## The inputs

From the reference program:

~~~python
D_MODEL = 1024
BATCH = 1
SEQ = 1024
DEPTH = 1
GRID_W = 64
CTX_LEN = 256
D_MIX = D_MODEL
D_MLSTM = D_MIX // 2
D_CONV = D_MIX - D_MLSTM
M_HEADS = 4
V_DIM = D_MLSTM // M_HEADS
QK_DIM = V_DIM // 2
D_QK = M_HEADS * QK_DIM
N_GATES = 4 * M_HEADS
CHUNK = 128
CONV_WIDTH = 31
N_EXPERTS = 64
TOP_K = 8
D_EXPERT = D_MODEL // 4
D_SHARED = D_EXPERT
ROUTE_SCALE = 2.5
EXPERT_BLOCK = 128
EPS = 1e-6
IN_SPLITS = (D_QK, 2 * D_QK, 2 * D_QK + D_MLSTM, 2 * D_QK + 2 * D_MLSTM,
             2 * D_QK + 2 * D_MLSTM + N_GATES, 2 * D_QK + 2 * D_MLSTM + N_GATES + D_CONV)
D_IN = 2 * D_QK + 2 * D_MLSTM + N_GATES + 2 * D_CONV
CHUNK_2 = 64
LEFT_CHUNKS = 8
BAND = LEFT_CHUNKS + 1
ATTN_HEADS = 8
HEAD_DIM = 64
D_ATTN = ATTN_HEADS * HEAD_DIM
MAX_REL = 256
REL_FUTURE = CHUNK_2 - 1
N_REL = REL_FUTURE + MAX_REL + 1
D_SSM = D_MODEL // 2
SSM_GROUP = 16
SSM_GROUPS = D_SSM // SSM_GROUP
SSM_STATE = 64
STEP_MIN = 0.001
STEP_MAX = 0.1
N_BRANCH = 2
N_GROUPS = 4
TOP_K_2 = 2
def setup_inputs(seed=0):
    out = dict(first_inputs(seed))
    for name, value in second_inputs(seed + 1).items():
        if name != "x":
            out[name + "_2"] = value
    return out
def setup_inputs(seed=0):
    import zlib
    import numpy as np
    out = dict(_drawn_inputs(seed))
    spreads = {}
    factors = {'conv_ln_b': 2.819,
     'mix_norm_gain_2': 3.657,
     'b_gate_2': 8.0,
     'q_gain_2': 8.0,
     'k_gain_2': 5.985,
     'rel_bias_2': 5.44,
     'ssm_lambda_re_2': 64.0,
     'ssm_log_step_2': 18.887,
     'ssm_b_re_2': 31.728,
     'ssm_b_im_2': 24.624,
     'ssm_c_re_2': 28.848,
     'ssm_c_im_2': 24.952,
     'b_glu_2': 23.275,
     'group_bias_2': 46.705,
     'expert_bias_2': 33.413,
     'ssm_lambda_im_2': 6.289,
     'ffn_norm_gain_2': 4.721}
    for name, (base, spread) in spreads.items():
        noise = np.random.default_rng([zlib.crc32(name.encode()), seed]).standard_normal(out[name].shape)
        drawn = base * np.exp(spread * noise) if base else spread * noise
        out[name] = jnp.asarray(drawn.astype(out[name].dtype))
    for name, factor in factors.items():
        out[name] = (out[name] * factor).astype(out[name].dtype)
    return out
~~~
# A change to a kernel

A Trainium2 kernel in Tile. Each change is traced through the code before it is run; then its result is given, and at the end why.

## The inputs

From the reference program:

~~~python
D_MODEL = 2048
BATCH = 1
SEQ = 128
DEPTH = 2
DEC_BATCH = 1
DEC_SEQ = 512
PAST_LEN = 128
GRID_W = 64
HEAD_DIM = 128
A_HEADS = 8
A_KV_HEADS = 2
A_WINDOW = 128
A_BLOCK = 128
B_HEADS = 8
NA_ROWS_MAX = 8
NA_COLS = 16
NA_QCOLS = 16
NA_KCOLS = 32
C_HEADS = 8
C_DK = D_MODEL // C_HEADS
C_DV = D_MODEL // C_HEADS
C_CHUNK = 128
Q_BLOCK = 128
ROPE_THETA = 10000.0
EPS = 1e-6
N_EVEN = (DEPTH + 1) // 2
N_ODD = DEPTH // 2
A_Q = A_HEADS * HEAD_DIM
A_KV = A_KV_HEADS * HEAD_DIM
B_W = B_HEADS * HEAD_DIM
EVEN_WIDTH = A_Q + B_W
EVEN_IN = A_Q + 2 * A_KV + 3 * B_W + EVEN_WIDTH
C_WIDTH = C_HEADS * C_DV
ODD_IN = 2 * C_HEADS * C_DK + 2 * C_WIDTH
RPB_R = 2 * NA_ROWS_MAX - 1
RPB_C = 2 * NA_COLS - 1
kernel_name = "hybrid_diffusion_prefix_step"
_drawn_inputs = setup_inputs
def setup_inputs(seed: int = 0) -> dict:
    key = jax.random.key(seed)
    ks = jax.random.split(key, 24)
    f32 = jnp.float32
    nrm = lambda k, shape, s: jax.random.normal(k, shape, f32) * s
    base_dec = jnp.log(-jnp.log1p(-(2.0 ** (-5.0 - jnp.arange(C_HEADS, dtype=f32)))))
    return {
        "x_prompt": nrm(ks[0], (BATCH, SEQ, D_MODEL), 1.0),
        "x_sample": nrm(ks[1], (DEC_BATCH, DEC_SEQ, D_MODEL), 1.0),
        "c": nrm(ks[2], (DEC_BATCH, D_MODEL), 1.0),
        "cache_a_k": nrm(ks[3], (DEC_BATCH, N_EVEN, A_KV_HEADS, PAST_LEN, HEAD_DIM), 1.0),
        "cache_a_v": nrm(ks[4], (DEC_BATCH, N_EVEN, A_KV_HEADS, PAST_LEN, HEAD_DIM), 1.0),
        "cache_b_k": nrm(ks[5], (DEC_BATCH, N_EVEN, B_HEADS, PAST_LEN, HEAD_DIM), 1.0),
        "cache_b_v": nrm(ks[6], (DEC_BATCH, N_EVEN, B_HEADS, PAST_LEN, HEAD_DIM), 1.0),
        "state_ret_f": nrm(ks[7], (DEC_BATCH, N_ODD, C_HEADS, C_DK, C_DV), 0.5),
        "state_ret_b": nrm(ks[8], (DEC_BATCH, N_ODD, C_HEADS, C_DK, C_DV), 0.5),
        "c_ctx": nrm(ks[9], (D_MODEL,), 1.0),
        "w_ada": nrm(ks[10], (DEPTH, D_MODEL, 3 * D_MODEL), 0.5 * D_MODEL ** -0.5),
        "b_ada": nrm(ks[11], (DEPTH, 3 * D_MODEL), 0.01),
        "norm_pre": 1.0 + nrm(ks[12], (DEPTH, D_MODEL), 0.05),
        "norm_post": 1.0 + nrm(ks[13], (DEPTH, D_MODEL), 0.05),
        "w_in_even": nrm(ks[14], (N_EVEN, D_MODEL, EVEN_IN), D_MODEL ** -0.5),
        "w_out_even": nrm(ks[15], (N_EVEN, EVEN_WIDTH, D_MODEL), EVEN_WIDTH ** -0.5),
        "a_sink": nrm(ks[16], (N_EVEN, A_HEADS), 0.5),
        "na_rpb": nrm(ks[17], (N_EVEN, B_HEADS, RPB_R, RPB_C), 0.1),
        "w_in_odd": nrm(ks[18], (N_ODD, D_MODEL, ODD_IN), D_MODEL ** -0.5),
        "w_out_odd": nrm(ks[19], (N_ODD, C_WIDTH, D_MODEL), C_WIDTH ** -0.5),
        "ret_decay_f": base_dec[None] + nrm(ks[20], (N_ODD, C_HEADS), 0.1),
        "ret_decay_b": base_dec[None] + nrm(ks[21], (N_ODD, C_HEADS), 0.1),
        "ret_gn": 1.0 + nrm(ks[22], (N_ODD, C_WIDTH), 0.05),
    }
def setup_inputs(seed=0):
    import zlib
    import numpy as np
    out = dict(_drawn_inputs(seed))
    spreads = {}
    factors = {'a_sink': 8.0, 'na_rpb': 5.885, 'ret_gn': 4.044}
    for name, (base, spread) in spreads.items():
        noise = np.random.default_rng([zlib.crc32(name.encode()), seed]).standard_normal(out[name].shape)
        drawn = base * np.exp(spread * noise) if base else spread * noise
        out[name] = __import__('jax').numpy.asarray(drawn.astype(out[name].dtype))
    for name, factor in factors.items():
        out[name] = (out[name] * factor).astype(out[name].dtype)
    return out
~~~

* Problem to work on
Start with the line above that contains "B_W = B_HEADS * HEAD_DIM" and end with the line that contains "f32 = jnp.float32". Write out those lines exactly, and only those.

* Answer section
B_W = B_HEADS * HEAD_DIM
EVEN_WIDTH = A_Q + B_W
EVEN_IN = A_Q + 2 * A_KV + 3 * B_W + EVEN_WIDTH
C_WIDTH = C_HEADS * C_DV
ODD_IN = 2 * C_HEADS * C_DK + 2 * C_WIDTH
RPB_R = 2 * NA_ROWS_MAX - 1
RPB_C = 2 * NA_COLS - 1
kernel_name = "hybrid_diffusion_prefix_step"
_drawn_inputs = setup_inputs
def setup_inputs(seed: int = 0) -> dict:
    key = jax.random.key(seed)
    ks = jax.random.split(key, 24)
    f32 = jnp.float32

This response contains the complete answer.